■ Exercise
An exact reprint of all the records is the expected answer.

Items listed in a dataset
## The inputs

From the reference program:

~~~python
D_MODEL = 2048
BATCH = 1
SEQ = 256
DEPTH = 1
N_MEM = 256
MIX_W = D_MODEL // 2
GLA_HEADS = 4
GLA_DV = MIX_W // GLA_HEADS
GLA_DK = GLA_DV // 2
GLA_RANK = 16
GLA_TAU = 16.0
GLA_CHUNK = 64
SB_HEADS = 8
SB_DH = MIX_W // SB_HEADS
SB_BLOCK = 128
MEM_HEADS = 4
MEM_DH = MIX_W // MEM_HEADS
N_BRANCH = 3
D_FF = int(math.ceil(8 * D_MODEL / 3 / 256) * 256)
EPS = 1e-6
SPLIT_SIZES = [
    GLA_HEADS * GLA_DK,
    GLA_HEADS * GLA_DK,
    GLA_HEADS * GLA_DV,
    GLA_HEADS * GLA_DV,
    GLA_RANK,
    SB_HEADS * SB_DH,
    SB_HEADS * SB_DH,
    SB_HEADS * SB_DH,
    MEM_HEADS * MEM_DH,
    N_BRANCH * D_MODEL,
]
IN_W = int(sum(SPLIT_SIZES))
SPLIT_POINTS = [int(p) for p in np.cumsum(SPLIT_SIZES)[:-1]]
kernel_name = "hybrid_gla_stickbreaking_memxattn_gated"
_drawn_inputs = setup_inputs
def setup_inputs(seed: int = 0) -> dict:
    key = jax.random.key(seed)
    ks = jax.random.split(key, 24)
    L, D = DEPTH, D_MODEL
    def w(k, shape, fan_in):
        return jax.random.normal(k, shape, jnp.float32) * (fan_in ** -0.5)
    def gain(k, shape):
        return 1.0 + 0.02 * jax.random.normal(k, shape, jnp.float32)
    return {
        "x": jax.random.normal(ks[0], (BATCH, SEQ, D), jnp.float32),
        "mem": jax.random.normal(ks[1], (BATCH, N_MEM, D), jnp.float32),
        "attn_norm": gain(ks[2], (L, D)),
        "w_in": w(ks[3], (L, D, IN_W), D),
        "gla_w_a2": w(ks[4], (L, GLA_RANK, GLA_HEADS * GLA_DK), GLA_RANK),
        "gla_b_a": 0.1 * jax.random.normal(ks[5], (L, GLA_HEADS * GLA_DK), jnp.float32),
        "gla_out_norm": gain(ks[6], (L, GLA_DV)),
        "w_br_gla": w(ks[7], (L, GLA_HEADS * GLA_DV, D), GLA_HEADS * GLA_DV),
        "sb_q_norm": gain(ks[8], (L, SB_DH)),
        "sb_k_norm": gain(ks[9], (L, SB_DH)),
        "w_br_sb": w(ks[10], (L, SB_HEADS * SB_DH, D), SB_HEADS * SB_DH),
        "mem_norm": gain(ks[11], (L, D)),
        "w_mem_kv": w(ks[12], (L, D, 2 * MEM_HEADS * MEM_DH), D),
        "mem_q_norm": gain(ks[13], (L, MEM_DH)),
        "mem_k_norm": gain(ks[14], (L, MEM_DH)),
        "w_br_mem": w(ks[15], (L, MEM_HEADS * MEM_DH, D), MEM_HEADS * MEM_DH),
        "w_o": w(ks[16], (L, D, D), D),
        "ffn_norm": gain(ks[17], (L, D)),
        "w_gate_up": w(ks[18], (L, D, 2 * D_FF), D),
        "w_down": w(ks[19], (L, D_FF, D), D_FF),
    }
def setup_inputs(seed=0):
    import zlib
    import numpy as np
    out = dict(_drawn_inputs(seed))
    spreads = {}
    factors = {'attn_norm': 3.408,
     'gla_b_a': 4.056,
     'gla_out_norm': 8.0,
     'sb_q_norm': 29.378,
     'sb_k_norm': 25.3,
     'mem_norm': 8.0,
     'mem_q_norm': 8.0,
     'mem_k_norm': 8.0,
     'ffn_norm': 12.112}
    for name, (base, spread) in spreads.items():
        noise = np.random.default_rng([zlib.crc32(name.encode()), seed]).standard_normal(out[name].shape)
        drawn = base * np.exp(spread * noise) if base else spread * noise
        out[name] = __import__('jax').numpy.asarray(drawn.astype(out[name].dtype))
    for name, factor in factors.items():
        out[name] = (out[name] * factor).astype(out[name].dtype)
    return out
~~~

■ Written response
## The inputs

From the reference program:

~~~python
D_MODEL = 2048
BATCH = 1
SEQ = 256
DEPTH = 1
N_MEM = 256
MIX_W = D_MODEL // 2
GLA_HEADS = 4
GLA_DV = MIX_W // GLA_HEADS
GLA_DK = GLA_DV // 2
GLA_RANK = 16
GLA_TAU = 16.0
GLA_CHUNK = 64
SB_HEADS = 8
SB_DH = MIX_W // SB_HEADS
SB_BLOCK = 128
MEM_HEADS = 4
MEM_DH = MIX_W // MEM_HEADS
N_BRANCH = 3
D_FF = int(math.ceil(8 * D_MODEL / 3 / 256) * 256)
EPS = 1e-6
SPLIT_SIZES = [
    GLA_HEADS * GLA_DK,
    GLA_HEADS * GLA_DK,
    GLA_HEADS * GLA_DV,
    GLA_HEADS * GLA_DV,
    GLA_RANK,
    SB_HEADS * SB_DH,
    SB_HEADS * SB_DH,
    SB_HEADS * SB_DH,
    MEM_HEADS * MEM_DH,
    N_BRANCH * D_MODEL,
]
IN_W = int(sum(SPLIT_SIZES))
SPLIT_POINTS = [int(p) for p in np.cumsum(SPLIT_SIZES)[:-1]]
kernel_name = "hybrid_gla_stickbreaking_memxattn_gated"
_drawn_inputs = setup_inputs
def setup_inputs(seed: int = 0) -> dict:
    key = jax.random.key(seed)
    ks = jax.random.split(key, 24)
    L, D = DEPTH, D_MODEL
    def w(k, shape, fan_in):
        return jax.random.normal(k, shape, jnp.float32) * (fan_in ** -0.5)
    def gain(k, shape):
        return 1.0 + 0.02 * jax.random.normal(k, shape, jnp.float32)
    return {
        "x": jax.random.normal(ks[0], (BATCH, SEQ, D), jnp.float32),
        "mem": jax.random.normal(ks[1], (BATCH, N_MEM, D), jnp.float32),
        "attn_norm": gain(ks[2], (L, D)),
        "w_in": w(ks[3], (L, D, IN_W), D),
        "gla_w_a2": w(ks[4], (L, GLA_RANK, GLA_HEADS * GLA_DK), GLA_RANK),
        "gla_b_a": 0.1 * jax.random.normal(ks[5], (L, GLA_HEADS * GLA_DK), jnp.float32),
        "gla_out_norm": gain(ks[6], (L, GLA_DV)),
        "w_br_gla": w(ks[7], (L, GLA_HEADS * GLA_DV, D), GLA_HEADS * GLA_DV),
        "sb_q_norm": gain(ks[8], (L, SB_DH)),
        "sb_k_norm": gain(ks[9], (L, SB_DH)),
        "w_br_sb": w(ks[10], (L, SB_HEADS * SB_DH, D), SB_HEADS * SB_DH),
        "mem_norm": gain(ks[11], (L, D)),
        "w_mem_kv": w(ks[12], (L, D, 2 * MEM_HEADS * MEM_DH), D),
        "mem_q_norm": gain(ks[13], (L, MEM_DH)),
        "mem_k_norm": gain(ks[14], (L, MEM_DH)),
        "w_br_mem": w(ks[15], (L, MEM_HEADS * MEM_DH, D), MEM_HEADS * MEM_DH),
        "w_o": w(ks[16], (L, D, D), D),
        "ffn_norm": gain(ks[17], (L, D)),
        "w_gate_up": w(ks[18], (L, D, 2 * D_FF), D),
        "w_down": w(ks[19], (L, D_FF, D), D_FF),
    }
def setup_inputs(seed=0):
    import zlib
    import numpy as np
    out = dict(_drawn_inputs(seed))
    spreads = {}
    factors = {'attn_norm': 3.408,
     'gla_b_a': 4.056,
     'gla_out_norm': 8.0,
     'sb_q_norm': 29.378,
     'sb_k_norm': 25.3,
     'mem_norm': 8.0,
     'mem_q_norm': 8.0,
     'mem_k_norm': 8.0,
     'ffn_norm': 12.112}
    for name, (base, spread) in spreads.items():
        noise = np.random.default_rng([zlib.crc32(name.encode()), seed]).standard_normal(out[name].shape)
        drawn = base * np.exp(spread * noise) if base else spread * noise
        out[name] = __import__('jax').numpy.asarray(drawn.astype(out[name].dtype))
    for name, factor in factors.items():
        out[name] = (out[name] * factor).astype(out[name].dtype)
    return out
~~~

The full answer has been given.